The lines from the start of the data through the line containing "rhs = (tab[:, 4" are to be reproduced exactly, both ends included.
BEGIN Exercise input
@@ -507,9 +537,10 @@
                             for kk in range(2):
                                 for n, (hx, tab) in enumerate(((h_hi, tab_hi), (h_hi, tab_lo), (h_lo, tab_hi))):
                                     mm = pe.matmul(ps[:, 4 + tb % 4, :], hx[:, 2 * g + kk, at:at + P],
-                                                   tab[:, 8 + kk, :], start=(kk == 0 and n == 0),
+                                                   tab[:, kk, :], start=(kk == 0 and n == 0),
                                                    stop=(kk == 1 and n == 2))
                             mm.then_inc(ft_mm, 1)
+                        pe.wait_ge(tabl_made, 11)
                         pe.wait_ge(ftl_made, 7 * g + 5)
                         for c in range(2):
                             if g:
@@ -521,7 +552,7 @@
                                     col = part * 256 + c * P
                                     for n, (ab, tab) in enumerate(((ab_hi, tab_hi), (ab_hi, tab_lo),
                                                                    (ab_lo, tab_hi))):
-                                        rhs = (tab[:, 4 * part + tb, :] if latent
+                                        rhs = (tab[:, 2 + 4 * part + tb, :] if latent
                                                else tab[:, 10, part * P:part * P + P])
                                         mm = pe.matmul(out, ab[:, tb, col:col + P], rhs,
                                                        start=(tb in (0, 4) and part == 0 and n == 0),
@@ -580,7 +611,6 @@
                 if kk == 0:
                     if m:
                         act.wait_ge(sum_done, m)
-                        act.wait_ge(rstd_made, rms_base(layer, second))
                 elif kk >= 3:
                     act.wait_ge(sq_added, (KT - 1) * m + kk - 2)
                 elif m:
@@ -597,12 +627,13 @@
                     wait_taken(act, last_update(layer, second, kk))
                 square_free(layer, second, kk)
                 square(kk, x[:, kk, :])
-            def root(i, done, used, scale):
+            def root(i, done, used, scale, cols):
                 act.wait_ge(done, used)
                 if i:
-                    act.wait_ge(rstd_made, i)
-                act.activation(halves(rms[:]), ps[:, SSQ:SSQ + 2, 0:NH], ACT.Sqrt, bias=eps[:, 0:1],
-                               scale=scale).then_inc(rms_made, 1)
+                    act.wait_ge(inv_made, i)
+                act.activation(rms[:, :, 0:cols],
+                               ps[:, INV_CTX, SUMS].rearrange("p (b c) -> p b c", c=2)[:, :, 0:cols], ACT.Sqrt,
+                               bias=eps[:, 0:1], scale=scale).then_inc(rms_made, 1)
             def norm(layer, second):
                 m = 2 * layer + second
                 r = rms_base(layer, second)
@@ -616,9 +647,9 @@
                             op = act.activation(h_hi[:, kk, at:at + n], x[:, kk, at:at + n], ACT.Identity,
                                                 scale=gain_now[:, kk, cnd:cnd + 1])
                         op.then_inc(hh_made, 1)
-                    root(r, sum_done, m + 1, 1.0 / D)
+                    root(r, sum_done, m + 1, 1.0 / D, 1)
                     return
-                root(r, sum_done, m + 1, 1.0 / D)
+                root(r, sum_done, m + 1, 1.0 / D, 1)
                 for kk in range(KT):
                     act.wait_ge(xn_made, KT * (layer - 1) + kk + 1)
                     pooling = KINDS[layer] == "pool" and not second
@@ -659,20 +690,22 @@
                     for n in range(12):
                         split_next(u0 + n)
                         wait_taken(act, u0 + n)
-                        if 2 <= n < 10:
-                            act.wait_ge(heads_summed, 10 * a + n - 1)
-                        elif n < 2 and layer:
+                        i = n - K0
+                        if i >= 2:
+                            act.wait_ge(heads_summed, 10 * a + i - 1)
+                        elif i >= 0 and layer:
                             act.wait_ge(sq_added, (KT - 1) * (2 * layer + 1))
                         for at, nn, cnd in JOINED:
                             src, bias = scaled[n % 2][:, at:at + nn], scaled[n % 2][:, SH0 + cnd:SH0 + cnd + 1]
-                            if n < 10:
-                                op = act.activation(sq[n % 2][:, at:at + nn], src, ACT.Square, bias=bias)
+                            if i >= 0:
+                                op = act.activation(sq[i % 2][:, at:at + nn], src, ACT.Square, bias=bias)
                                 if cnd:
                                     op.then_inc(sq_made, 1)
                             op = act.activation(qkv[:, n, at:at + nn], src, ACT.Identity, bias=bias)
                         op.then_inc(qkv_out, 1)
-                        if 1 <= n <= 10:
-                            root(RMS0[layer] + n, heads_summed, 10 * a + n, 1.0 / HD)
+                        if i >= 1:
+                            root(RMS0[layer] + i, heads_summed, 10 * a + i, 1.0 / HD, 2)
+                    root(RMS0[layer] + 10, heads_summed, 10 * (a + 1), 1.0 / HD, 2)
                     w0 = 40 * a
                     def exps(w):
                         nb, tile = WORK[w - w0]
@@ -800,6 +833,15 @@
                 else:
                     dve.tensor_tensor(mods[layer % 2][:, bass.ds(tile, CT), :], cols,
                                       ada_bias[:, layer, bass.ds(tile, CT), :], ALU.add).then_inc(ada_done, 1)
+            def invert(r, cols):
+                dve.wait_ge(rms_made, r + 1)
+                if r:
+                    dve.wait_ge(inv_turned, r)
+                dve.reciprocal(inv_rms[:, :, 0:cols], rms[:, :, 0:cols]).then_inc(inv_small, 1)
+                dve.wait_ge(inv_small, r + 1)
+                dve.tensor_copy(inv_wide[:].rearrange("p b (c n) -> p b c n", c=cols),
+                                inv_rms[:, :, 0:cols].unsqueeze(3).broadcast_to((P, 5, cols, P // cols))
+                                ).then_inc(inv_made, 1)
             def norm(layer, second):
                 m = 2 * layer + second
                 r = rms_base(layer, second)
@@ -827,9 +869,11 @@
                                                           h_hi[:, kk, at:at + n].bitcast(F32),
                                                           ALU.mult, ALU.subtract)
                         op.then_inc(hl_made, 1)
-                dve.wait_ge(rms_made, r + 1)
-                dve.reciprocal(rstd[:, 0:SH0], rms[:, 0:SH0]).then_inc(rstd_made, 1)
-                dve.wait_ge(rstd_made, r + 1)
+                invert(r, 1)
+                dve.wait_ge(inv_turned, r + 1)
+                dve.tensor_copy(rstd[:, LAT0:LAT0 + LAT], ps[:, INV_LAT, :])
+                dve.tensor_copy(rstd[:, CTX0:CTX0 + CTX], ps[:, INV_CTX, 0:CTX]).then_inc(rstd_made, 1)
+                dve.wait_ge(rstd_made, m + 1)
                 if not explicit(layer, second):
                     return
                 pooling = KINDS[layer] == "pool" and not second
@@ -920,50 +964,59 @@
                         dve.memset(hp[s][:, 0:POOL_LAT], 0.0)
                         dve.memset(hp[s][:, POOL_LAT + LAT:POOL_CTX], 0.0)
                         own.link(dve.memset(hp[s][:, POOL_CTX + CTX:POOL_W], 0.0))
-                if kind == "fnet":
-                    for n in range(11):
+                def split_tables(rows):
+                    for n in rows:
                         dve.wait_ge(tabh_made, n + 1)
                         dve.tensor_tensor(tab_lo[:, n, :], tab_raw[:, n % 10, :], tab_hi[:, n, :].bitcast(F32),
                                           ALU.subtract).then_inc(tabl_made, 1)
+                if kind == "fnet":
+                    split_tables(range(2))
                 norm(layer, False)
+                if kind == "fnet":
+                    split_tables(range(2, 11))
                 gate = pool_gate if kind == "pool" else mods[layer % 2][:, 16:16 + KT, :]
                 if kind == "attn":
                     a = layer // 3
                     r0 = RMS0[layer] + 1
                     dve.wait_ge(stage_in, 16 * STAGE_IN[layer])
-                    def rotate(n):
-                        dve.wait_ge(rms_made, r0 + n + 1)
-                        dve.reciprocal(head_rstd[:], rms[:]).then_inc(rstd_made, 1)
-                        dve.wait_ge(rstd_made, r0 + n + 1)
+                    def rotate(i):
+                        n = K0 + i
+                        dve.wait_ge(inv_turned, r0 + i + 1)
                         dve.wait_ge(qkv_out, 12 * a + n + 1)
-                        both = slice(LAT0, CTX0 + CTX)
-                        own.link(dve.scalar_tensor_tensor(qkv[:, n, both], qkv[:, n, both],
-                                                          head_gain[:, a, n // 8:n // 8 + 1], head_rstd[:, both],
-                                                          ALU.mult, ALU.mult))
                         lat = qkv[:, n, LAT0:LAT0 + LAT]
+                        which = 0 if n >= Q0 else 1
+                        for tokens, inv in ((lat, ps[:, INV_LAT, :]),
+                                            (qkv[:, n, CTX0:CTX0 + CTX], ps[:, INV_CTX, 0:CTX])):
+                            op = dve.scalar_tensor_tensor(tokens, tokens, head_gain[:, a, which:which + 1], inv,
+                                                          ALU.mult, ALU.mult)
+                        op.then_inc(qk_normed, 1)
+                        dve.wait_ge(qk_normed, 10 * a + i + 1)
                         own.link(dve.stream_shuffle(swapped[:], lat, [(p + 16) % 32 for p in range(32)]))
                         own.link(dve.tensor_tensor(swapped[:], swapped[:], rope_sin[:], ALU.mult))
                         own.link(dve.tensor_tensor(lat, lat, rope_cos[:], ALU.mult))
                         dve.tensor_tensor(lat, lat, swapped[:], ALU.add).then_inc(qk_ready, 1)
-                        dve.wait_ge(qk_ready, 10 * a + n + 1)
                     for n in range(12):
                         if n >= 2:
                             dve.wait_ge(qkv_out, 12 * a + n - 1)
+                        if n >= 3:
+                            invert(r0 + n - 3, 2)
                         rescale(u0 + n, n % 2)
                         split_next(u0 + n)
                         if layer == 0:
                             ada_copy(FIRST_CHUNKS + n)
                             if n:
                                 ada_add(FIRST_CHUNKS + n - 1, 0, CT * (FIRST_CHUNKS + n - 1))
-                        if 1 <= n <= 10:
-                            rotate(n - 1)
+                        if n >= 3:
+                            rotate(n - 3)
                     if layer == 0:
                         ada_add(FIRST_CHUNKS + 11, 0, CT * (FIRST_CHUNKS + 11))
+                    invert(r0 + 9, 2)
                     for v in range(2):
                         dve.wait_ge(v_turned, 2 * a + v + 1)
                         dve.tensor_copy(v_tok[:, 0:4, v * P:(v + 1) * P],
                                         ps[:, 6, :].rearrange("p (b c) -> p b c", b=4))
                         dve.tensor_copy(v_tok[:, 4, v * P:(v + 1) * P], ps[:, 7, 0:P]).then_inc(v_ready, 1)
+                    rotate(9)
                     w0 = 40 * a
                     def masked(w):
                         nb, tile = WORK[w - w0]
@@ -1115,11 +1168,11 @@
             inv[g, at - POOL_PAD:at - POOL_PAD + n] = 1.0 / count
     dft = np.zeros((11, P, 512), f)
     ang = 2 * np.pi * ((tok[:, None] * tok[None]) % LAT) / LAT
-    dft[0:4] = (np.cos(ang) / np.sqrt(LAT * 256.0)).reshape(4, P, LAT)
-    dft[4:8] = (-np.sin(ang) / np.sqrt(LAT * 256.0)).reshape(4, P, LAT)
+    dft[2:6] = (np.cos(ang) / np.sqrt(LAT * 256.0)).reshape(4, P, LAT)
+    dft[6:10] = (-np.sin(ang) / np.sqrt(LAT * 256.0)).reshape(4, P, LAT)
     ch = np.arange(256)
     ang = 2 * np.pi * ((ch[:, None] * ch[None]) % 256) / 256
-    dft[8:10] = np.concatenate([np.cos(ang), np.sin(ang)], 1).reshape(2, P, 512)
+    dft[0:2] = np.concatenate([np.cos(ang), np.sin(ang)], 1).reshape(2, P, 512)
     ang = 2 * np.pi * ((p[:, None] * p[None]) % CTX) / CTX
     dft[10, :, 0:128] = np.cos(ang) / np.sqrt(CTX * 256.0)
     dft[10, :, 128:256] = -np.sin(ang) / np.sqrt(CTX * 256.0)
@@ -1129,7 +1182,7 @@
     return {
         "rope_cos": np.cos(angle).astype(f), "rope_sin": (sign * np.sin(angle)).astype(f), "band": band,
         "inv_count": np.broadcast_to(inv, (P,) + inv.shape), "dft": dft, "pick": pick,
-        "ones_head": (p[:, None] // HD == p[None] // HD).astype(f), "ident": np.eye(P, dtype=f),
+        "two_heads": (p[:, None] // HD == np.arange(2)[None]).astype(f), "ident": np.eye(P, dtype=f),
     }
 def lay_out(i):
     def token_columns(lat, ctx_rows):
END Exercise input
§ Exercise response:
@@ -507,9 +537,10 @@
                             for kk in range(2):
                                 for n, (hx, tab) in enumerate(((h_hi, tab_hi), (h_hi, tab_lo), (h_lo, tab_hi))):
                                     mm = pe.matmul(ps[:, 4 + tb % 4, :], hx[:, 2 * g + kk, at:at + P],
-                                                   tab[:, 8 + kk, :], start=(kk == 0 and n == 0),
+                                                   tab[:, kk, :], start=(kk == 0 and n == 0),
                                                    stop=(kk == 1 and n == 2))
                             mm.then_inc(ft_mm, 1)
+                        pe.wait_ge(tabl_made, 11)
                         pe.wait_ge(ftl_made, 7 * g + 5)
                         for c in range(2):
                             if g:
@@ -521,7 +552,7 @@
                                     col = part * 256 + c * P
                                     for n, (ab, tab) in enumerate(((ab_hi, tab_hi), (ab_hi, tab_lo),
                                                                    (ab_lo, tab_hi))):
-                                        rhs = (tab[:, 4 * part + tb, :] if latent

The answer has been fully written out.